■ Task: Please find every line in the records below that contains the word "writes", and copy it.

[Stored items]
[Start of Attachment]

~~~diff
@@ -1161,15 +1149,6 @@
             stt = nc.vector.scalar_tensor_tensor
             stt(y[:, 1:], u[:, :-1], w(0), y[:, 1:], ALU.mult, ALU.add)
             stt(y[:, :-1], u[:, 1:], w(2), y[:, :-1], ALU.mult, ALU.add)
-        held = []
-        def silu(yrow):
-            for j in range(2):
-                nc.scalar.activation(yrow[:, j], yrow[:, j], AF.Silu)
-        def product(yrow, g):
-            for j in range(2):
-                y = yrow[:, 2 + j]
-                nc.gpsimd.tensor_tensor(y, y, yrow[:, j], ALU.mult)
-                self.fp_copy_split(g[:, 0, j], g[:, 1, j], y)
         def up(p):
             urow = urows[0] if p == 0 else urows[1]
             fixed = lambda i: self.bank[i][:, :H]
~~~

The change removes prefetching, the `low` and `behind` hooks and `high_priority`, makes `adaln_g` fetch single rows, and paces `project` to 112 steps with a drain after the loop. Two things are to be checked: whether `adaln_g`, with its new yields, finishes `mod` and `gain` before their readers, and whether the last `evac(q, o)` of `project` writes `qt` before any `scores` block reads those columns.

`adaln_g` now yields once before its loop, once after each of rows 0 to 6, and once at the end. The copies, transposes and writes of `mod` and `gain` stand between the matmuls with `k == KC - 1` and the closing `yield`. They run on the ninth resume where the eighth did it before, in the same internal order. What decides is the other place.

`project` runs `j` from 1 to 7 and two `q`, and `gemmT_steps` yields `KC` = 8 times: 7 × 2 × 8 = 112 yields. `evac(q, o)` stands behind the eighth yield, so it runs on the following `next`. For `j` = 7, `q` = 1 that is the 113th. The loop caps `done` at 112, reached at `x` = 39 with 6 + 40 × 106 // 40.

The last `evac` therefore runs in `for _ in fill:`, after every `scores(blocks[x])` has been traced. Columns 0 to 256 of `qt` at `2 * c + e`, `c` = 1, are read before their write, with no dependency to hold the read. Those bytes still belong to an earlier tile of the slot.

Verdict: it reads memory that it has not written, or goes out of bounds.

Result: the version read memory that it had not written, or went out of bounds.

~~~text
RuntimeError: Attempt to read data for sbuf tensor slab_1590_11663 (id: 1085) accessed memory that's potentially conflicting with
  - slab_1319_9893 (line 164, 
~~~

[End of Attachment]

■ Solution to the exercise:
The change removes prefetching, the `low` and `behind` hooks and `high_priority`, makes `adaln_g` fetch single rows, and paces `project` to 112 steps with a drain after the loop. Two things are to be checked: whether `adaln_g`, with its new yields, finishes `mod` and `gain` before their readers, and whether the last `evac(q, o)` of `project` writes `qt` before any `scores` block reads those columns.
`adaln_g` now yields once before its loop, once after each of rows 0 to 6, and once at the end. The copies, transposes and writes of `mod` and `gain` stand between the matmuls with `k == KC - 1` and the closing `yield`. They run on the ninth resume where the eighth did it before, in the same internal order. What decides is the other place.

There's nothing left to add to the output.